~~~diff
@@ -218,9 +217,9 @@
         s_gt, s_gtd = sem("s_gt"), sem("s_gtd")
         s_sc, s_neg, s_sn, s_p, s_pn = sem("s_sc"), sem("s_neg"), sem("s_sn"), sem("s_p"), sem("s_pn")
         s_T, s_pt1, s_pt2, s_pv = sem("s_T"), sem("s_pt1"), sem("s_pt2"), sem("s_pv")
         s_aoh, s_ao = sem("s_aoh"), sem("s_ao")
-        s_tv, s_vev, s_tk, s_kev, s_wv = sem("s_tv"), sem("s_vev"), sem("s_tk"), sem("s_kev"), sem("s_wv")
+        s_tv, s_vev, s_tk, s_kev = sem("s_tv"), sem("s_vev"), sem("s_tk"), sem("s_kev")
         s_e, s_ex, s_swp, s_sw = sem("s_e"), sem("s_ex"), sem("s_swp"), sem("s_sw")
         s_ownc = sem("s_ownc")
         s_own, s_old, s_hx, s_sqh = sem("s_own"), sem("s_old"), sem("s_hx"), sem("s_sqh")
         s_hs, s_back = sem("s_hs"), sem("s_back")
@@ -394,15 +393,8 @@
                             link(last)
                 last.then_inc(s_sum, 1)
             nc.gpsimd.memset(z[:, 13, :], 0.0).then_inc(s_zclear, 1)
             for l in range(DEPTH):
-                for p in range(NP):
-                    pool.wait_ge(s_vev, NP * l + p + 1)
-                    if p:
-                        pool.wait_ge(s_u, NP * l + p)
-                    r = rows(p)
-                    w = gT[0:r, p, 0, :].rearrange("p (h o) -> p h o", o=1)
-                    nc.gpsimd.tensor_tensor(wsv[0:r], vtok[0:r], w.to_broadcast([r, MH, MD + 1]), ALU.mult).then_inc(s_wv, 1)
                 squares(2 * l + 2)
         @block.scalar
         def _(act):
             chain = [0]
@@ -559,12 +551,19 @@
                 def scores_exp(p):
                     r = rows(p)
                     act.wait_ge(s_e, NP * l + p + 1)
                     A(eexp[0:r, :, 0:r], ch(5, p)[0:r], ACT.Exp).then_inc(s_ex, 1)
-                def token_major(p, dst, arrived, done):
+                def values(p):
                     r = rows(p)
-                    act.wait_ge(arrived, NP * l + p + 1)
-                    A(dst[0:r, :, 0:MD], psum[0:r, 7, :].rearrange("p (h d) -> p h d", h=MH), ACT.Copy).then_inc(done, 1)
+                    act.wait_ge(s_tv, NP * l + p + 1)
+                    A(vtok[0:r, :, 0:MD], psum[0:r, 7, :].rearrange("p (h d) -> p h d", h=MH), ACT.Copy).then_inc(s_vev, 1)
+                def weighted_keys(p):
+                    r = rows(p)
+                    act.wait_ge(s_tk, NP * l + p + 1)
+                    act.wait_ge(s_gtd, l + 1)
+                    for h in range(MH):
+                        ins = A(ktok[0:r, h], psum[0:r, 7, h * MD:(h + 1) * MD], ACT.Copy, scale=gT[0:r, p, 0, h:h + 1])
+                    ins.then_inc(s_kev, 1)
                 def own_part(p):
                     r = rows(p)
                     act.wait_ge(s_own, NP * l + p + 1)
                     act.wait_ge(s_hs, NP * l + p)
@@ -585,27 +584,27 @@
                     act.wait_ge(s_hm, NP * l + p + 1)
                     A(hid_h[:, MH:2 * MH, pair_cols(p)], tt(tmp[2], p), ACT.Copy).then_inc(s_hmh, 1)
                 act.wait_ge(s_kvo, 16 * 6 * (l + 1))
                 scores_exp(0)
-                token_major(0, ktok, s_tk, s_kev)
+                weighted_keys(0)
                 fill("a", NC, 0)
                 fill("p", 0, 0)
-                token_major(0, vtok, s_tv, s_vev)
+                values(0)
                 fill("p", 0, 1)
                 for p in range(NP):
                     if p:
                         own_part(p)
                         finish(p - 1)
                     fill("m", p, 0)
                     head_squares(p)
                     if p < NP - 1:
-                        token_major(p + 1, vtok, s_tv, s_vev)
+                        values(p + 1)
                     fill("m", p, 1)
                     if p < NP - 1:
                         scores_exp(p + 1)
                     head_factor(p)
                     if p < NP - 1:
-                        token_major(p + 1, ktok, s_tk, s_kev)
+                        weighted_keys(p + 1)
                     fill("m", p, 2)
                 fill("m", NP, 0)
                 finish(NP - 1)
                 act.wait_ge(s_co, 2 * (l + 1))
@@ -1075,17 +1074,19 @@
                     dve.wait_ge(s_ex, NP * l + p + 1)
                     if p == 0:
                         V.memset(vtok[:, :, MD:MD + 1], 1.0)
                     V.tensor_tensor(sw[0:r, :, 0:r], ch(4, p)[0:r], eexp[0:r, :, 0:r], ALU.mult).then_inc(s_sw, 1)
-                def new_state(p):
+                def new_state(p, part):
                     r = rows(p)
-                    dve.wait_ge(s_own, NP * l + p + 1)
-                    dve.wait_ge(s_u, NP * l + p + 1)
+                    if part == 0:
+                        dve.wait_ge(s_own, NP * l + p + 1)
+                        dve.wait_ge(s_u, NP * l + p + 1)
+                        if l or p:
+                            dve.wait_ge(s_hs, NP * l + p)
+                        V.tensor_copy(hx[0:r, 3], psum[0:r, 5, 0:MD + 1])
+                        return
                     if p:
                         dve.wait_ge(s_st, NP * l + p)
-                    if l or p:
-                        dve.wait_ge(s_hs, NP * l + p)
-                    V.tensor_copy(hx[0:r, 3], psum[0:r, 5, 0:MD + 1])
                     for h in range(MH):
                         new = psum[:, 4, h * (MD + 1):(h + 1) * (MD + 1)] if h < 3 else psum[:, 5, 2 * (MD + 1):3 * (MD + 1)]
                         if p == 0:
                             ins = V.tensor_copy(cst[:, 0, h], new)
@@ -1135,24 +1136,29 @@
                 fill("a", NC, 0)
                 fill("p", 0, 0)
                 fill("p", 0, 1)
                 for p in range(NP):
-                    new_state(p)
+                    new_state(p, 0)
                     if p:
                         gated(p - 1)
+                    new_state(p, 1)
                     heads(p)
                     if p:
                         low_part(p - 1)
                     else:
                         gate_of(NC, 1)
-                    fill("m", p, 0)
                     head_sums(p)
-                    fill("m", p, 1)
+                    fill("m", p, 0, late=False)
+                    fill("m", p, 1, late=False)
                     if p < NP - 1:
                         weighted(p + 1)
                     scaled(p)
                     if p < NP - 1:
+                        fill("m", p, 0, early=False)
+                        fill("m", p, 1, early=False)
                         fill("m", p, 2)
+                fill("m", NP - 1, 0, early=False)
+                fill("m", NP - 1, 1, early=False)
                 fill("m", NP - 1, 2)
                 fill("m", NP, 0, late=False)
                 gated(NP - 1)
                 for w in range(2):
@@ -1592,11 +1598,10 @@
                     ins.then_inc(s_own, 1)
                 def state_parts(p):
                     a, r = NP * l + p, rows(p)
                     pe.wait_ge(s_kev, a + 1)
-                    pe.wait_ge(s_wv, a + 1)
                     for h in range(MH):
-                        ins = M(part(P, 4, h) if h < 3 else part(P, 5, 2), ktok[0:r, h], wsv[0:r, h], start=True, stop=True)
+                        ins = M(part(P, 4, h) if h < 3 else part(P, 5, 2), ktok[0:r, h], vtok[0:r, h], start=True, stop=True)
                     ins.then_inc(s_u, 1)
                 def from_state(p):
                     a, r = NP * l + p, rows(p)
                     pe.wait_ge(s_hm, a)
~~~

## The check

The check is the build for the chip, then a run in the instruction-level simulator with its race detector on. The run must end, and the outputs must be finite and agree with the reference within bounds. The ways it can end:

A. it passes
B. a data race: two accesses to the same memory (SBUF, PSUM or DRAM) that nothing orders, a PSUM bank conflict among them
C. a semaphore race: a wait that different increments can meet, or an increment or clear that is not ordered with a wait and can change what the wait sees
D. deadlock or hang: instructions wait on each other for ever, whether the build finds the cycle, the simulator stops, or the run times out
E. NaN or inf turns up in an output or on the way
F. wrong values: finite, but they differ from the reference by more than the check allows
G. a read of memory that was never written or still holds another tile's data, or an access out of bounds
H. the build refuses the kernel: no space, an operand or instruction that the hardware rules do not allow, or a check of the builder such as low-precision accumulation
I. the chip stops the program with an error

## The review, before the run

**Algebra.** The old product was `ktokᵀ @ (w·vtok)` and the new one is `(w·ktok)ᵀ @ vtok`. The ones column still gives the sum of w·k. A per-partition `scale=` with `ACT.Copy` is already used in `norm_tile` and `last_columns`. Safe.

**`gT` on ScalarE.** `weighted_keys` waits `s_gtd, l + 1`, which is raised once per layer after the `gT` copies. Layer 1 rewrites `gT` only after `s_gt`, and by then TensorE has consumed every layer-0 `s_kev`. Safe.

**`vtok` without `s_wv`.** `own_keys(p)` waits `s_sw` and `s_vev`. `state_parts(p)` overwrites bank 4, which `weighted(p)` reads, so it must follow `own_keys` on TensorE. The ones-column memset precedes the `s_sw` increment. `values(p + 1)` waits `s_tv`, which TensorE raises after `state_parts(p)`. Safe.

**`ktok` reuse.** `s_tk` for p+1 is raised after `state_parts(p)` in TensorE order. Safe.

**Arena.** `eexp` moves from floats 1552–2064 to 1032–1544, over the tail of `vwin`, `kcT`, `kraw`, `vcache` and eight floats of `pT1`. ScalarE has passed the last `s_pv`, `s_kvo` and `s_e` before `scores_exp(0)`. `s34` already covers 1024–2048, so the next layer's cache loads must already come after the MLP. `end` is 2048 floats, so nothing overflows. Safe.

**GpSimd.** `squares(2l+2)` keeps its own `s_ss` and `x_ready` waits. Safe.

::::::::::

Reproduce exactly the entries above, limited to the lines from the one with "-559,12 +551,19 @@" through the one with "h=MH), ACT.Copy).then_inc(done, 1)", both included.

@@ -559,12 +551,19 @@
                 def scores_exp(p):
                     r = rows(p)
                     act.wait_ge(s_e, NP * l + p + 1)
                     A(eexp[0:r, :, 0:r], ch(5, p)[0:r], ACT.Exp).then_inc(s_ex, 1)
-                def token_major(p, dst, arrived, done):
+                def values(p):
                     r = rows(p)
-                    act.wait_ge(arrived, NP * l + p + 1)
-                    A(dst[0:r, :, 0:MD], psum[0:r, 7, :].rearrange("p (h d) -> p h d", h=MH), ACT.Copy).then_inc(done, 1)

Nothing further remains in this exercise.